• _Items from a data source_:
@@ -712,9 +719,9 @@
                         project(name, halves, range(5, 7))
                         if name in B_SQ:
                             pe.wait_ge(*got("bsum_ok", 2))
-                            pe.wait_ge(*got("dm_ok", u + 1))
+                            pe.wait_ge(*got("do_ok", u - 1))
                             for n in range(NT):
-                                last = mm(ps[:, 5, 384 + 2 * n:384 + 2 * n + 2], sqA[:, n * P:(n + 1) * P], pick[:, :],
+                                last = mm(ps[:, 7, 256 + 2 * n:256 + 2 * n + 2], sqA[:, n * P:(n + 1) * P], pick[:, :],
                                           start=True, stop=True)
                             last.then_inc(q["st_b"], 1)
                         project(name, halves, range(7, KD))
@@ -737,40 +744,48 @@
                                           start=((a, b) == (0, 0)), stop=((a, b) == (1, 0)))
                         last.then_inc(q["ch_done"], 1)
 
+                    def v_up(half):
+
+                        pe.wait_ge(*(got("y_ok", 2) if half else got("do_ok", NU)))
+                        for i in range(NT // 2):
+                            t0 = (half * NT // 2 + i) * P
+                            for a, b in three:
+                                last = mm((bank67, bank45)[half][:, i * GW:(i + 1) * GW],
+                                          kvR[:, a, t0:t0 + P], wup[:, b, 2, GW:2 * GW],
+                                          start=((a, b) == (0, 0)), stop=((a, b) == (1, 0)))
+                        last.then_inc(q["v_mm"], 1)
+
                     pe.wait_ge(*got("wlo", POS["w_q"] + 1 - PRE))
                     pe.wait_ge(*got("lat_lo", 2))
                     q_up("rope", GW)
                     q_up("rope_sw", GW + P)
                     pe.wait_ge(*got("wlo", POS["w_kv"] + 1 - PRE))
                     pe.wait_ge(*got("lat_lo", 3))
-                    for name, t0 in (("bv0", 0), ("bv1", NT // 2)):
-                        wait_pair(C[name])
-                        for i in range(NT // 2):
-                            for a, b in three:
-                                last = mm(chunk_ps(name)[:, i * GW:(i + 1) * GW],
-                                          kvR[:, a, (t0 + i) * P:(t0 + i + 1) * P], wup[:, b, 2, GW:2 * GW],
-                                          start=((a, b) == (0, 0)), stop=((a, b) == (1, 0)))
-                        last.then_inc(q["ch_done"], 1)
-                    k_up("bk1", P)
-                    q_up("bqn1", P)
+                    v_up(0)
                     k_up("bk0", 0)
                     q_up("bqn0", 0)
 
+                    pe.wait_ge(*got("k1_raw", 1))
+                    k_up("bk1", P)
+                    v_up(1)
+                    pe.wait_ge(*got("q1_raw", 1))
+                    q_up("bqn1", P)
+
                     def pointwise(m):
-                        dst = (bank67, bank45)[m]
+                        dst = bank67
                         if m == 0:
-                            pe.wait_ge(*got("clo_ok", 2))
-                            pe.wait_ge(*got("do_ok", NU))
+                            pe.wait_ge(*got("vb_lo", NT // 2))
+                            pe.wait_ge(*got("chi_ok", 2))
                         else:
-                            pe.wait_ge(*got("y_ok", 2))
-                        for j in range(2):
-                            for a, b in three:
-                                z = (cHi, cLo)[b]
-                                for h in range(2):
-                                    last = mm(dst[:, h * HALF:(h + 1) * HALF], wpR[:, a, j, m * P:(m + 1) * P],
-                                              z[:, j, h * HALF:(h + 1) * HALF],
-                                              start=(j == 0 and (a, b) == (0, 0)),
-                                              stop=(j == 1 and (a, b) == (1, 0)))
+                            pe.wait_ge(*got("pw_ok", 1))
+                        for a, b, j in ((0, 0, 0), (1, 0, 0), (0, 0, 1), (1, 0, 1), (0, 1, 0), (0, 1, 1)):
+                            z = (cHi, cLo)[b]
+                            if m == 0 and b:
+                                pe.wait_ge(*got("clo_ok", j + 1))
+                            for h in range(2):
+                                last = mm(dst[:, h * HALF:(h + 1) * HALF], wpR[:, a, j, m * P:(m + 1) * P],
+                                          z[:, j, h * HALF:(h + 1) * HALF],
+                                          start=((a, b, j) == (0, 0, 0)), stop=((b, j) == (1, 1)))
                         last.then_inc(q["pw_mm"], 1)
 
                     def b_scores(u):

• _What you should do_: Give back the whole of the data above, exactly as written.

• _Your response_:
@@ -712,9 +719,9 @@
                         project(name, halves, range(5, 7))
                         if name in B_SQ:
                             pe.wait_ge(*got("bsum_ok", 2))
-                            pe.wait_ge(*got("dm_ok", u + 1))
+                            pe.wait_ge(*got("do_ok", u - 1))
                             for n in range(NT):
-                                last = mm(ps[:, 5, 384 + 2 * n:384 + 2 * n + 2], sqA[:, n * P:(n + 1) * P], pick[:, :],
+                                last = mm(ps[:, 7, 256 + 2 * n:256 + 2 * n + 2], sqA[:, n * P:(n + 1) * P], pick[:, :],
                                           start=True, stop=True)
                             last.then_inc(q["st_b"], 1)
                         project(name, halves, range(7, KD))
@@ -737,40 +744,48 @@
                                           start=((a, b) == (0, 0)), stop=((a, b) == (1, 0)))
                         last.then_inc(q["ch_done"], 1)
 
+                    def v_up(half):
+
+                        pe.wait_ge(*(got("y_ok", 2) if half else got("do_ok", NU)))
+                        for i in range(NT // 2):
+                            t0 = (half * NT // 2 + i) * P
+                            for a, b in three:
+                                last = mm((bank67, bank45)[half][:, i * GW:(i + 1) * GW],
+                                          kvR[:, a, t0:t0 + P], wup[:, b, 2, GW:2 * GW],
+                                          start=((a, b) == (0, 0)), stop=((a, b) == (1, 0)))
+                        last.then_inc(q["v_mm"], 1)
+
                     pe.wait_ge(*got("wlo", POS["w_q"] + 1 - PRE))
                     pe.wait_ge(*got("lat_lo", 2))
                     q_up("rope", GW)
                     q_up("rope_sw", GW + P)
                     pe.wait_ge(*got("wlo", POS["w_kv"] + 1 - PRE))
                     pe.wait_ge(*got("lat_lo", 3))
-                    for name, t0 in (("bv0", 0), ("bv1", NT // 2)):
-                        wait_pair(C[name])
-                        for i in range(NT // 2):
-                            for a, b in three:
-                                last = mm(chunk_ps(name)[:, i * GW:(i + 1) * GW],
-                                          kvR[:, a, (t0 + i) * P:(t0 + i + 1) * P], wup[:, b, 2, GW:2 * GW],
-                                          start=((a, b) == (0, 0)), stop=((a, b) == (1, 0)))
-                        last.then_inc(q["ch_done"], 1)
-                    k_up("bk1", P)
-                    q_up("bqn1", P)
+                    v_up(0)
                     k_up("bk0", 0)
                     q_up("bqn0", 0)
 
+                    pe.wait_ge(*got("k1_raw", 1))
+                    k_up("bk1", P)
+                    v_up(1)
+                    pe.wait_ge(*got("q1_raw", 1))
+                    q_up("bqn1", P)
+
                     def pointwise(m):
-                        dst = (bank67, bank45)[m]
+                        dst = bank67
                         if m == 0:
-                            pe.wait_ge(*got("clo_ok", 2))
-                            pe.wait_ge(*got("do_ok", NU))
+                            pe.wait_ge(*got("vb_lo", NT // 2))
+                            pe.wait_ge(*got("chi_ok", 2))
                         else:
-                            pe.wait_ge(*got("y_ok", 2))
-                        for j in range(2):
-                            for a, b in three:
-                                z = (cHi, cLo)[b]
-                                for h in range(2):
-                                    last = mm(dst[:, h * HALF:(h + 1) * HALF], wpR[:, a, j, m * P:(m + 1) * P],
-                                              z[:, j, h * HALF:(h + 1) * HALF],
-                                              start=(j == 0 and (a, b) == (0, 0)),
-                                              stop=(j == 1 and (a, b) == (1, 0)))
+                            pe.wait_ge(*got("pw_ok", 1))
+                        for a, b, j in ((0, 0, 0), (1, 0, 0), (0, 0, 1), (1, 0, 1), (0, 1, 0), (0, 1, 1)):
+                            z = (cHi, cLo)[b]
+                            if m == 0 and b:
+                                pe.wait_ge(*got("clo_ok", j + 1))
+                            for h in range(2):
+                                last = mm(dst[:, h * HALF:(h + 1) * HALF], wpR[:, a, j, m * P:(m + 1) * P],
+                                          z[:, j, h * HALF:(h + 1) * HALF],
+                                          start=((a, b, j) == (0, 0, 0)), stop=((b, j) == (1, 1)))
                         last.then_inc(q["pw_mm"], 1)
 
                     def b_scores(u):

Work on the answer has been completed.